:: Data provided
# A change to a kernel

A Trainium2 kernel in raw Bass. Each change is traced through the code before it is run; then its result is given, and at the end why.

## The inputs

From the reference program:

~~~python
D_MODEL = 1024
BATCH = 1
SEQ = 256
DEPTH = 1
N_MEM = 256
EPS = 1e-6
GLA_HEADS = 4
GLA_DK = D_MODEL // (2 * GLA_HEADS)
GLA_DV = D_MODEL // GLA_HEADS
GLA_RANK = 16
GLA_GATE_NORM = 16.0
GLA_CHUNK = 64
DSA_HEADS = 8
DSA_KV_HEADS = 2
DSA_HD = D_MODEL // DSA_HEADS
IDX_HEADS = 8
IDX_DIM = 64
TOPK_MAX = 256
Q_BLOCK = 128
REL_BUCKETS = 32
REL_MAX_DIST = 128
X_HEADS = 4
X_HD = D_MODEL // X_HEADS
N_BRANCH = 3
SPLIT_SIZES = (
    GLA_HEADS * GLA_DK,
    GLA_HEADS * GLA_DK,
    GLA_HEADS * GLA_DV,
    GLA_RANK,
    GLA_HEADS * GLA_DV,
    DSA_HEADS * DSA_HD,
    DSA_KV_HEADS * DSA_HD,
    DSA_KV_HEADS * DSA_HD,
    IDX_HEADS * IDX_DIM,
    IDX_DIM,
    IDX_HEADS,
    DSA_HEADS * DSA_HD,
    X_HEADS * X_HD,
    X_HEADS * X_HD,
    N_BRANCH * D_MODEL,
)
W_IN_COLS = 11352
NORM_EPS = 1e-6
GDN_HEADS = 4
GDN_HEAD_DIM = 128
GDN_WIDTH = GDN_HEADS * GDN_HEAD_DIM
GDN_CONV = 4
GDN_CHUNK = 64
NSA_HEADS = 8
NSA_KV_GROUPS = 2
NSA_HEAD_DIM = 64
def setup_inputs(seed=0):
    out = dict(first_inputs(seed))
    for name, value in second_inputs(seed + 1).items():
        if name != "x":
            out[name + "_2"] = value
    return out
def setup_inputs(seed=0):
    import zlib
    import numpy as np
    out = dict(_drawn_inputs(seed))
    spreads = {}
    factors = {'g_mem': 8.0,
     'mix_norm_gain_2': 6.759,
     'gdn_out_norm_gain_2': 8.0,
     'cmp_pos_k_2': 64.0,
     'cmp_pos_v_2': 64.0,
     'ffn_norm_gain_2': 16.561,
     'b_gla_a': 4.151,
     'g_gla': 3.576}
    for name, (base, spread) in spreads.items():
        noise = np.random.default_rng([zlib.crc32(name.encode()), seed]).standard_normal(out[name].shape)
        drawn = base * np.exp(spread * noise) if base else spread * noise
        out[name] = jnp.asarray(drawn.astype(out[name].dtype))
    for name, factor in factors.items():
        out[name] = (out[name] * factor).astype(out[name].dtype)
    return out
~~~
::::
> **Activity**
Copy all lines of the records in which the string "spreads" can be found.

> **Solution to the exercise**
    spreads = {}
    for name, (base, spread) in spreads.items():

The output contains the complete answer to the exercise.